Top of Data provided

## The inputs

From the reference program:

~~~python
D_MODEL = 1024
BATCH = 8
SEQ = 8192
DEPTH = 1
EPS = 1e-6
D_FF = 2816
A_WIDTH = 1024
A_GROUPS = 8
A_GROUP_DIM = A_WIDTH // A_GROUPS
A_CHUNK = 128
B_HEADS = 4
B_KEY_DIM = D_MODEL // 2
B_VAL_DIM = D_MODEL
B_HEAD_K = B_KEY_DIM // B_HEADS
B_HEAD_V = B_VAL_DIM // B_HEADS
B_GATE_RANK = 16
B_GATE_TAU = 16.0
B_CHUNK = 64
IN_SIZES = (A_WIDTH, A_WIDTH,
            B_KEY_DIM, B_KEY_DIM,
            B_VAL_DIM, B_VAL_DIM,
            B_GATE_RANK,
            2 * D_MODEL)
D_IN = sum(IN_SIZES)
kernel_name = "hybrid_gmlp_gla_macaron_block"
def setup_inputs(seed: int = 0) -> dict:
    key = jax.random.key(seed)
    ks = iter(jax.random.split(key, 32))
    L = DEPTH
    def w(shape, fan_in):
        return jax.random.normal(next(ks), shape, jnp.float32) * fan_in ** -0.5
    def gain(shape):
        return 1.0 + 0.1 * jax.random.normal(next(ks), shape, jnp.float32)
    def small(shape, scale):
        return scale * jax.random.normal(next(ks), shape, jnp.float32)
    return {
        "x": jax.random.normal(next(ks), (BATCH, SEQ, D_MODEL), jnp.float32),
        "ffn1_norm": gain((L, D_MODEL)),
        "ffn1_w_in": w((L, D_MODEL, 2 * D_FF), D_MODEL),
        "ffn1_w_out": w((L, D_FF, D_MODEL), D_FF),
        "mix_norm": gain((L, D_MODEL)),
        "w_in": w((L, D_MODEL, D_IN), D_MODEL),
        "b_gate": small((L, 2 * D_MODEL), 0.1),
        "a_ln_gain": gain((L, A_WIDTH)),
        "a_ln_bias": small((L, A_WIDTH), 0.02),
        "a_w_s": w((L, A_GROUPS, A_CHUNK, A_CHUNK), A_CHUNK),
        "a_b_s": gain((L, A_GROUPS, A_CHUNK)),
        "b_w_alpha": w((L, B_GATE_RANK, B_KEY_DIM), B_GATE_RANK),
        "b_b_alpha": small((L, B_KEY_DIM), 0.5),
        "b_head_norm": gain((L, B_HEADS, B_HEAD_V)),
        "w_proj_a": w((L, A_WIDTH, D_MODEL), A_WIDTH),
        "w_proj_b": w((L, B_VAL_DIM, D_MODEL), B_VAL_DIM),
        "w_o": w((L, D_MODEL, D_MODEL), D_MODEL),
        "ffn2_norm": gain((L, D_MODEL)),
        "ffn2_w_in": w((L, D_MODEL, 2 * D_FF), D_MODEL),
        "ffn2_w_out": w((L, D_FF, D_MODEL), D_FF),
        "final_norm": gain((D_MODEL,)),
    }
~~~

Bottom of Data provided
Top of Data provided

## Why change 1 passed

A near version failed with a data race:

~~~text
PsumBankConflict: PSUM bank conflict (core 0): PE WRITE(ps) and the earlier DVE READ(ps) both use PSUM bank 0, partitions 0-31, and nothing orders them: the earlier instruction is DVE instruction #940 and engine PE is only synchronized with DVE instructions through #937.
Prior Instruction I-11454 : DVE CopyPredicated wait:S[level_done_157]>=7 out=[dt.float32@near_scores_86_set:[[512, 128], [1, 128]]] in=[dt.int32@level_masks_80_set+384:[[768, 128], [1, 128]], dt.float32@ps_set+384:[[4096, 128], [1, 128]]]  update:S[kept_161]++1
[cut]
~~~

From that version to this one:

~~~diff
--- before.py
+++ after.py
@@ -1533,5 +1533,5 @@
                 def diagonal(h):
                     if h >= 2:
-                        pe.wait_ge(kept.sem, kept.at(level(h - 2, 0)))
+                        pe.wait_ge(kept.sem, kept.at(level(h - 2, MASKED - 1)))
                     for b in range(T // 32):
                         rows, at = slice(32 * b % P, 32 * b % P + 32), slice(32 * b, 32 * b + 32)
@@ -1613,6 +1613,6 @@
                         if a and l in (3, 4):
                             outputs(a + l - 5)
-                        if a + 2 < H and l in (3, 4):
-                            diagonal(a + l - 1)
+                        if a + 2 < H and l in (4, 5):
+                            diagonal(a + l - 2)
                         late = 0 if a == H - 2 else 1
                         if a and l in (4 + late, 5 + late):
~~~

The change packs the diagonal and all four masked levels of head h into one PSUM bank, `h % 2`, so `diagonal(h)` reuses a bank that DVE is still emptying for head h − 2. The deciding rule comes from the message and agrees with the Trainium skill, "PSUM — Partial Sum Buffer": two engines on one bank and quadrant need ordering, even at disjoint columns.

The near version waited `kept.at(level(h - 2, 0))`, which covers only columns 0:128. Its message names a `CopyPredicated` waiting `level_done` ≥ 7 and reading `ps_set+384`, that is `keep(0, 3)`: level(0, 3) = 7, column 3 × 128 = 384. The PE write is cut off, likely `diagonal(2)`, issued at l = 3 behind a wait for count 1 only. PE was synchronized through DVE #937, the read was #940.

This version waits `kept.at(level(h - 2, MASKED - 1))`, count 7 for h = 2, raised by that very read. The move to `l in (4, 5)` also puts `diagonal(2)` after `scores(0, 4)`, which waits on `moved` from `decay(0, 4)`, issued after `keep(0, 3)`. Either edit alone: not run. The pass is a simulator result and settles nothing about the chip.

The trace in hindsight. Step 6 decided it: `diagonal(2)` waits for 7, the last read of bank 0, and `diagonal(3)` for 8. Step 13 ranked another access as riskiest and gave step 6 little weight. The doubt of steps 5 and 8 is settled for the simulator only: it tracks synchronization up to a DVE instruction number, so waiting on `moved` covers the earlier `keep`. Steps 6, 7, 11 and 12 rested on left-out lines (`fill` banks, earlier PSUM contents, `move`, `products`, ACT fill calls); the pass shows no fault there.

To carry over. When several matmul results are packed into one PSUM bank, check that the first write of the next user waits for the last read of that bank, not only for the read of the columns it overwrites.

Bottom of Data provided

Filter the listing above down to the lines that contain the word "random".

Exercise answer »
    key = jax.random.key(seed)
    ks = iter(jax.random.split(key, 32))
        return jax.random.normal(next(ks), shape, jnp.float32) * fan_in ** -0.5
        return 1.0 + 0.1 * jax.random.normal(next(ks), shape, jnp.float32)
        return scale * jax.random.normal(next(ks), shape, jnp.float32)
        "x": jax.random.normal(next(ks), (BATCH, SEQ, D_MODEL), jnp.float32),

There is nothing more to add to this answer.